● **Records from a collection**
════════════════
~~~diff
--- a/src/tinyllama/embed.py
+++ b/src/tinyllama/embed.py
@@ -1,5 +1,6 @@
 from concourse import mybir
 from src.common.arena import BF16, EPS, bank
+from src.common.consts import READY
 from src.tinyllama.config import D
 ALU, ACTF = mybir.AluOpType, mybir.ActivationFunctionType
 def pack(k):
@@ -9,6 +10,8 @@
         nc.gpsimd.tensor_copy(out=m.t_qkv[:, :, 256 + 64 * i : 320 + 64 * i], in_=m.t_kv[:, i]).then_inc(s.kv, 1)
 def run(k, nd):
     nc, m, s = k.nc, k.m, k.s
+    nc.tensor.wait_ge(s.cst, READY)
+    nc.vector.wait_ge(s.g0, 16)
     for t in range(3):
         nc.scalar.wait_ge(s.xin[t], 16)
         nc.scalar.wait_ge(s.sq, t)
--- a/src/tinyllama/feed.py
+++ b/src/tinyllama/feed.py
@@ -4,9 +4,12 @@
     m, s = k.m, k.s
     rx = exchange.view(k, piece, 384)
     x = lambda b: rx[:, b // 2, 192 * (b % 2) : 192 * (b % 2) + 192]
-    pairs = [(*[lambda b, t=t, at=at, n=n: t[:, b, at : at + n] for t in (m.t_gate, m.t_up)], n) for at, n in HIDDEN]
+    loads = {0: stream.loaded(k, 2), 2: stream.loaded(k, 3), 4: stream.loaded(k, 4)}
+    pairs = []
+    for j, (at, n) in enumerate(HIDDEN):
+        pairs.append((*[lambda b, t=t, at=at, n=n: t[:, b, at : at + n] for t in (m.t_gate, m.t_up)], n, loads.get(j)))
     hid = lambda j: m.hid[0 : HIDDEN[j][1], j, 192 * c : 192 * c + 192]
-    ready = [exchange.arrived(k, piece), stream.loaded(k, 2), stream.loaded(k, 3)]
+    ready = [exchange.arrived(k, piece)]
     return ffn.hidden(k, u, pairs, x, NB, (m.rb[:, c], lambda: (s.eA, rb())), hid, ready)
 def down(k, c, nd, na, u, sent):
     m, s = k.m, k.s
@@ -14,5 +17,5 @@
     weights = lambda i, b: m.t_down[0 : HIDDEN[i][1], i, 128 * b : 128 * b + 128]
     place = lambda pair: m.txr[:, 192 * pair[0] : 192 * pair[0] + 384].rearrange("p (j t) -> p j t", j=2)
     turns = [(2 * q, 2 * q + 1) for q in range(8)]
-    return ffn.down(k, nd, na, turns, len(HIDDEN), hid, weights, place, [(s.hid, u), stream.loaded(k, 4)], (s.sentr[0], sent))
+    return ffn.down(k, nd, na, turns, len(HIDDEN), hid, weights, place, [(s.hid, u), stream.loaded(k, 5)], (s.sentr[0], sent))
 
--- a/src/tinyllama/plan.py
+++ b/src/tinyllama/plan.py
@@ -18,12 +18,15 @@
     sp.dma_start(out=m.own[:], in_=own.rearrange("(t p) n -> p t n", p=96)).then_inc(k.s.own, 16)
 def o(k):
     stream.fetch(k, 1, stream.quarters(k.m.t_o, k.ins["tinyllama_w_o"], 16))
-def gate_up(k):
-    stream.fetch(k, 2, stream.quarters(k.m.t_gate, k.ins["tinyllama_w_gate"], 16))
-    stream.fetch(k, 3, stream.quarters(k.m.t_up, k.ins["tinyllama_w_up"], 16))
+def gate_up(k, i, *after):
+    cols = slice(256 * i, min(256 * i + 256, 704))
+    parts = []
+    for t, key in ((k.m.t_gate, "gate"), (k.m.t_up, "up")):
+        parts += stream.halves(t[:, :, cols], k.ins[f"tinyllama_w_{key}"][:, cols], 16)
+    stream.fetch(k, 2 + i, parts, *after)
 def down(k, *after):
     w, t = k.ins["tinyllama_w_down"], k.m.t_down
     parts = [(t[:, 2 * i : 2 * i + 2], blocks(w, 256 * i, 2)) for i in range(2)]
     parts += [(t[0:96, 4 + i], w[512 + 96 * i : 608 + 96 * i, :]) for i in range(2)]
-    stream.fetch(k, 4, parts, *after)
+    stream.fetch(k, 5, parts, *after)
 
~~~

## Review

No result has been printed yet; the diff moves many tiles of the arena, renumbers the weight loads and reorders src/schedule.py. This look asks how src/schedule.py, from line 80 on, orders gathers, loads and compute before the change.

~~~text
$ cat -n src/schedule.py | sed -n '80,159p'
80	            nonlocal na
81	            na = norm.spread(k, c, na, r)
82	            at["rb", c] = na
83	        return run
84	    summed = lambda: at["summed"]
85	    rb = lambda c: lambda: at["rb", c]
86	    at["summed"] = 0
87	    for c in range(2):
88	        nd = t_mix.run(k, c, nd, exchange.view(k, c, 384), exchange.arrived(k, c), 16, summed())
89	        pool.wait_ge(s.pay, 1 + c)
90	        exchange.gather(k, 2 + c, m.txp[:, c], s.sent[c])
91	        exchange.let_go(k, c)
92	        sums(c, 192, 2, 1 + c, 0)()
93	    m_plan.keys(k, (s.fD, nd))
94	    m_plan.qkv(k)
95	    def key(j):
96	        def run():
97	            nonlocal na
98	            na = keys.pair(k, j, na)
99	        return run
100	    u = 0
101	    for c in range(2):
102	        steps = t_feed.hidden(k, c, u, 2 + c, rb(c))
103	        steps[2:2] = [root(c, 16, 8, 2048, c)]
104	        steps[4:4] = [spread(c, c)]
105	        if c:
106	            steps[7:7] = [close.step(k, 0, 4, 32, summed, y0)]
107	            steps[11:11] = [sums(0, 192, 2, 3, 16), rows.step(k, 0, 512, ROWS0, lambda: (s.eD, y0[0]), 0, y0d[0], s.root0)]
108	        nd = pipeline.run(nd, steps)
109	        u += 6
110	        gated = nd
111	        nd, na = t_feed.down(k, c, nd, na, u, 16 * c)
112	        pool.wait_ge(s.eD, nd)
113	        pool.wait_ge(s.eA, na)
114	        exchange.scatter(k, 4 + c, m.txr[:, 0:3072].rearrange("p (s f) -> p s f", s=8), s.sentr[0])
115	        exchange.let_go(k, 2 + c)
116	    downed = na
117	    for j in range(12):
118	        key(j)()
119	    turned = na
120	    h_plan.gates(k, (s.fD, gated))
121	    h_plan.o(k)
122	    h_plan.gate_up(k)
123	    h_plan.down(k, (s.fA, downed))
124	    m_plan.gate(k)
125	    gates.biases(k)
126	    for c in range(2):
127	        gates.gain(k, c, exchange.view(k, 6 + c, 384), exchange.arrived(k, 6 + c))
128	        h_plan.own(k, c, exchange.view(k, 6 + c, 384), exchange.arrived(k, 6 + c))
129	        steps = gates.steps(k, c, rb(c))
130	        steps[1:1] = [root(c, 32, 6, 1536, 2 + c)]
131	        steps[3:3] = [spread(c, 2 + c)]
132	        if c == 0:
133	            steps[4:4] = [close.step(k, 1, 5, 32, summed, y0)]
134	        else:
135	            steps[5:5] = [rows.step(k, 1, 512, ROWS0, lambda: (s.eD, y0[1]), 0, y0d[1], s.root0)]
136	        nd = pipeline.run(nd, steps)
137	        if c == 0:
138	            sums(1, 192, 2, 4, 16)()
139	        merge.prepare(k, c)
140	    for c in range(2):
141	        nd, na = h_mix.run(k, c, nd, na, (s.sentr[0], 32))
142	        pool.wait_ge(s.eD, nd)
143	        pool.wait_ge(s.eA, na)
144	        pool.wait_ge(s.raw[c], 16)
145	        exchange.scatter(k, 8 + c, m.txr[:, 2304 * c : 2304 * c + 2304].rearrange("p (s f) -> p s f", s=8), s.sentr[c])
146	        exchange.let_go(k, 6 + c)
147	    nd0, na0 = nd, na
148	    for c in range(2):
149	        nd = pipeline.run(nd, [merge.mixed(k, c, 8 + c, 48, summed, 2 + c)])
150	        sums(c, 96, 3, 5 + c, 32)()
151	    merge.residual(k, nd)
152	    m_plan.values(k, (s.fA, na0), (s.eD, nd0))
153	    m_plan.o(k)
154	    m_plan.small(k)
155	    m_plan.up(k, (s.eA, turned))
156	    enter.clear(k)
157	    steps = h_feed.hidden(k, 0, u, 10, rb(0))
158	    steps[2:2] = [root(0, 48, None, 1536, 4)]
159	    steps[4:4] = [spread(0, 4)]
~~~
════════════════
● **Activity**
Give back exactly the lines above, from the line containing "for j, (at, n)" through the line containing "-14,5 +17,5 @@", with both end lines and nothing more.

● **Task answer**
+    for j, (at, n) in enumerate(HIDDEN):
+        pairs.append((*[lambda b, t=t, at=at, n=n: t[:, b, at : at + n] for t in (m.t_gate, m.t_up)], n, loads.get(j)))
     hid = lambda j: m.hid[0 : HIDDEN[j][1], j, 192 * c : 192 * c + 192]
-    ready = [exchange.arrived(k, piece), stream.loaded(k, 2), stream.loaded(k, 3)]
+    ready = [exchange.arrived(k, piece)]
     return ffn.hidden(k, u, pairs, x, NB, (m.rb[:, c], lambda: (s.eA, rb())), hid, ready)
 def down(k, c, nd, na, u, sent):
     m, s = k.m, k.s
@@ -14,5 +17,5 @@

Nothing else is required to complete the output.